### Exercise material
• • • • • • •

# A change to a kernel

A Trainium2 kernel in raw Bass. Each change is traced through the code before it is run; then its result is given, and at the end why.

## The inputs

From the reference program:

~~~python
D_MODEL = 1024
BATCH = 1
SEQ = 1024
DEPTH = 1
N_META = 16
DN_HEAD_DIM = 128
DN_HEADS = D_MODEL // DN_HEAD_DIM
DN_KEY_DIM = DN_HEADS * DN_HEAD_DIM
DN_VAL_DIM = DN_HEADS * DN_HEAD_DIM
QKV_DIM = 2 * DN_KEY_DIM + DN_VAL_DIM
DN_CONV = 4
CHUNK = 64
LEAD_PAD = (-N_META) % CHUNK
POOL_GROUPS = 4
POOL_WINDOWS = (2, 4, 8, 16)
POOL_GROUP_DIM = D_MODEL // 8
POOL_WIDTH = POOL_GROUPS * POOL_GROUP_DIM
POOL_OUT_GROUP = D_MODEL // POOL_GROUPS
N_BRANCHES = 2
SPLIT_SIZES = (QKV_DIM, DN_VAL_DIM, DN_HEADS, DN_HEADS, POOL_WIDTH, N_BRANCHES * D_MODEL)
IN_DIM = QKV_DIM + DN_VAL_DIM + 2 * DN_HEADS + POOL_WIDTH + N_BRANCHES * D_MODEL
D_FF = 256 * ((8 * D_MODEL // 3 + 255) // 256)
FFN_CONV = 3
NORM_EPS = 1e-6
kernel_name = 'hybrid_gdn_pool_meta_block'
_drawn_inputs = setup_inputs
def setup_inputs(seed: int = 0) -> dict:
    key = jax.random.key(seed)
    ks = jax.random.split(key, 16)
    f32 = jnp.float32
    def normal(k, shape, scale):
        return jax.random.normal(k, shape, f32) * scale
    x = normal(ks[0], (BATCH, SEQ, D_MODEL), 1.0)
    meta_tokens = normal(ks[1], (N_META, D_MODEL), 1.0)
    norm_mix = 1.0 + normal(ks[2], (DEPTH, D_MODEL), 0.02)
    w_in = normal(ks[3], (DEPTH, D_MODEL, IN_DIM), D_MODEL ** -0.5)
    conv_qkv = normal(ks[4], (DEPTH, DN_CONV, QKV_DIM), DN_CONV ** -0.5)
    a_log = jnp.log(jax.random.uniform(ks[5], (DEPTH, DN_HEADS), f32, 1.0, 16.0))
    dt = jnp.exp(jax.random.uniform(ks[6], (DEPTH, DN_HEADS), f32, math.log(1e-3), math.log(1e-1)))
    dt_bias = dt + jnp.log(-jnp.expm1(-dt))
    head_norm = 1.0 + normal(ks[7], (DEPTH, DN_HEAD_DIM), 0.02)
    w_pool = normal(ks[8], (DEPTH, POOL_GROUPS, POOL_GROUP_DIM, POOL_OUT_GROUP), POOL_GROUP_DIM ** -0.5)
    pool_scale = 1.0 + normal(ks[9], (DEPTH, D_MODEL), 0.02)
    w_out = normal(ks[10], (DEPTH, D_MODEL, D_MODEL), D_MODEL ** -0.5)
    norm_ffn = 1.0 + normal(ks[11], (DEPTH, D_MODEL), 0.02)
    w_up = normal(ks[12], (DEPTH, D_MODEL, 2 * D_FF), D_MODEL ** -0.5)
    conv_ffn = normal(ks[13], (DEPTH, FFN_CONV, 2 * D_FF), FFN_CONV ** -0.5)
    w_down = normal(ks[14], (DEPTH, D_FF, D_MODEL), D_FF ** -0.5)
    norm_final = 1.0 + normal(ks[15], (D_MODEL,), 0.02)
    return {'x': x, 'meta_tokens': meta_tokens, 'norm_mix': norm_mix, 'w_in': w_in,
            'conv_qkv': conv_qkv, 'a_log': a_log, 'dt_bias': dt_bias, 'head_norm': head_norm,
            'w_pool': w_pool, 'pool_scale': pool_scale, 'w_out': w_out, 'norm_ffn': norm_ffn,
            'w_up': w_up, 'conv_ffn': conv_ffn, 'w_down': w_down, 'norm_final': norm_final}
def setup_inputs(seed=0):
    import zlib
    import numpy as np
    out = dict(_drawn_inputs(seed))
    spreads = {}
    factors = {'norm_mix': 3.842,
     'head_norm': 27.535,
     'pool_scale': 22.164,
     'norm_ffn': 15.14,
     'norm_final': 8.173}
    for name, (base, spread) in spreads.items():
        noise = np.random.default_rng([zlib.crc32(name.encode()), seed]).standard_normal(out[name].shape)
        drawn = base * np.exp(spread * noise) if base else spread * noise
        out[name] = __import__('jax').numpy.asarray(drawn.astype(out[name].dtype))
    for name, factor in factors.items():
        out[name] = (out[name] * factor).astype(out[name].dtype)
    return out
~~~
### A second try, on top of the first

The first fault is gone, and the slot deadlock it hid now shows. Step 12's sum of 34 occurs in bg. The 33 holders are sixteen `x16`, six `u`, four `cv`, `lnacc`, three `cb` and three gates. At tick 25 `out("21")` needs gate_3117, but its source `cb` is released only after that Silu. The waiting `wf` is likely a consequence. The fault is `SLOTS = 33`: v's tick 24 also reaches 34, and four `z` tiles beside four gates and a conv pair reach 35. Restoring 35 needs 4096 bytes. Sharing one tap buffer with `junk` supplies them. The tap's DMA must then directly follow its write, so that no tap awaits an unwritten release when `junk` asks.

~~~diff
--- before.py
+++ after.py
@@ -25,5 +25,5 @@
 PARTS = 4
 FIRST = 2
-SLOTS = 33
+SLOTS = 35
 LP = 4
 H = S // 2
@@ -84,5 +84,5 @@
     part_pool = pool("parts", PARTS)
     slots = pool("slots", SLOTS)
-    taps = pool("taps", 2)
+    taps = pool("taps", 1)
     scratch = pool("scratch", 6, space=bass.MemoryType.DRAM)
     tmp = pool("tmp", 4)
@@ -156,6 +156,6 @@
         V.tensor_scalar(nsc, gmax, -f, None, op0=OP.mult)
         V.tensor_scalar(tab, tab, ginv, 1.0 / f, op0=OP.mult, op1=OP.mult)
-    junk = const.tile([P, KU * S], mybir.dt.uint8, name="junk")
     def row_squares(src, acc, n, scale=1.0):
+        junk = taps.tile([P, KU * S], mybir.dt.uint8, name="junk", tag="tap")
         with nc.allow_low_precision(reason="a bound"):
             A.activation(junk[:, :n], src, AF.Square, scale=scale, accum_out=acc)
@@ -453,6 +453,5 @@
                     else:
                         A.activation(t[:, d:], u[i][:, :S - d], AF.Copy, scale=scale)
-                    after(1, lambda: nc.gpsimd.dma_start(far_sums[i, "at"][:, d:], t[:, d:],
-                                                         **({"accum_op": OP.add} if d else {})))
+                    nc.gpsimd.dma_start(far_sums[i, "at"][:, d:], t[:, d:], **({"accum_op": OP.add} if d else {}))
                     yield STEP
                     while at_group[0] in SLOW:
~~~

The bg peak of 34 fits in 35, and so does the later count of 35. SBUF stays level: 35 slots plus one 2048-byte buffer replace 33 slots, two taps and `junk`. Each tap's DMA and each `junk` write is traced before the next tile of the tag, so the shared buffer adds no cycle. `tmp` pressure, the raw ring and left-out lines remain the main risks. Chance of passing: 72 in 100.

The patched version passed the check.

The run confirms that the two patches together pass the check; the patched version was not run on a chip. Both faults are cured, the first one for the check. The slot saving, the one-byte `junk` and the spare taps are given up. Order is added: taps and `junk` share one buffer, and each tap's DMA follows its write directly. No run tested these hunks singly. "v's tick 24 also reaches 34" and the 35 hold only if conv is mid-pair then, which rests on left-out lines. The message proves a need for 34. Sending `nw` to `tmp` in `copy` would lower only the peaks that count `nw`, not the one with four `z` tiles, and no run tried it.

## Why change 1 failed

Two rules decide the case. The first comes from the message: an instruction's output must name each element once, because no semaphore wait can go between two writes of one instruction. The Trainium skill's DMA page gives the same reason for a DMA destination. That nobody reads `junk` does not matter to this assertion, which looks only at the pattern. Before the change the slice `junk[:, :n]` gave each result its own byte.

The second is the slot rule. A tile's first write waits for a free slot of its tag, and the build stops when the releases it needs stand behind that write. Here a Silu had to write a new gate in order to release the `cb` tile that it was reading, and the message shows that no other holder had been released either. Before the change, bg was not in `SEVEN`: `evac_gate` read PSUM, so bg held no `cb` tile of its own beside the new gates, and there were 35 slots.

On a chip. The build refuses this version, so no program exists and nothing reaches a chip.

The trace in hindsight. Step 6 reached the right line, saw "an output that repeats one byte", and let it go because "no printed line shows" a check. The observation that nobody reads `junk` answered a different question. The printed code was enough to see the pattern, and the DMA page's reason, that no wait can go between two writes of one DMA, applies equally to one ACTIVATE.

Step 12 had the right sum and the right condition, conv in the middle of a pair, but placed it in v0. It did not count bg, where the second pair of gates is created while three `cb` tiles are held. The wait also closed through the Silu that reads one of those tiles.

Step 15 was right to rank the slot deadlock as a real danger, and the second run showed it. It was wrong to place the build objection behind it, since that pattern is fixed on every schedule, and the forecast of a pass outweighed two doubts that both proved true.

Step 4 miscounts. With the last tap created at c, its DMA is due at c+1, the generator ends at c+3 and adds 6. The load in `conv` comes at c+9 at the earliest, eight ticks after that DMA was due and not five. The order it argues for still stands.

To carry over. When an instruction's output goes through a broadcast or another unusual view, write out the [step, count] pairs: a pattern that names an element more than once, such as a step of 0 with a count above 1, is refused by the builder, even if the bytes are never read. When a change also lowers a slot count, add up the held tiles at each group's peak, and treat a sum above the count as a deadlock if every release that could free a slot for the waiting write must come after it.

• • • • • • •

### Work item
I'd like the lines above from the one with "N_BRANCHES = 2" up to and including the one with "f32, math.log(1e-3), math.log(1e-1)))" copied exactly, with no other lines.

### Your response
N_BRANCHES = 2
SPLIT_SIZES = (QKV_DIM, DN_VAL_DIM, DN_HEADS, DN_HEADS, POOL_WIDTH, N_BRANCHES * D_MODEL)
IN_DIM = QKV_DIM + DN_VAL_DIM + 2 * DN_HEADS + POOL_WIDTH + N_BRANCHES * D_MODEL
D_FF = 256 * ((8 * D_MODEL // 3 + 255) // 256)
FFN_CONV = 3
NORM_EPS = 1e-6
kernel_name = 'hybrid_gdn_pool_meta_block'
_drawn_inputs = setup_inputs
def setup_inputs(seed: int = 0) -> dict:
    key = jax.random.key(seed)
    ks = jax.random.split(key, 16)
    f32 = jnp.float32
    def normal(k, shape, scale):
        return jax.random.normal(k, shape, f32) * scale
    x = normal(ks[0], (BATCH, SEQ, D_MODEL), 1.0)
    meta_tokens = normal(ks[1], (N_META, D_MODEL), 1.0)
    norm_mix = 1.0 + normal(ks[2], (DEPTH, D_MODEL), 0.02)
    w_in = normal(ks[3], (DEPTH, D_MODEL, IN_DIM), D_MODEL ** -0.5)
    conv_qkv = normal(ks[4], (DEPTH, DN_CONV, QKV_DIM), DN_CONV ** -0.5)
    a_log = jnp.log(jax.random.uniform(ks[5], (DEPTH, DN_HEADS), f32, 1.0, 16.0))
    dt = jnp.exp(jax.random.uniform(ks[6], (DEPTH, DN_HEADS), f32, math.log(1e-3), math.log(1e-1)))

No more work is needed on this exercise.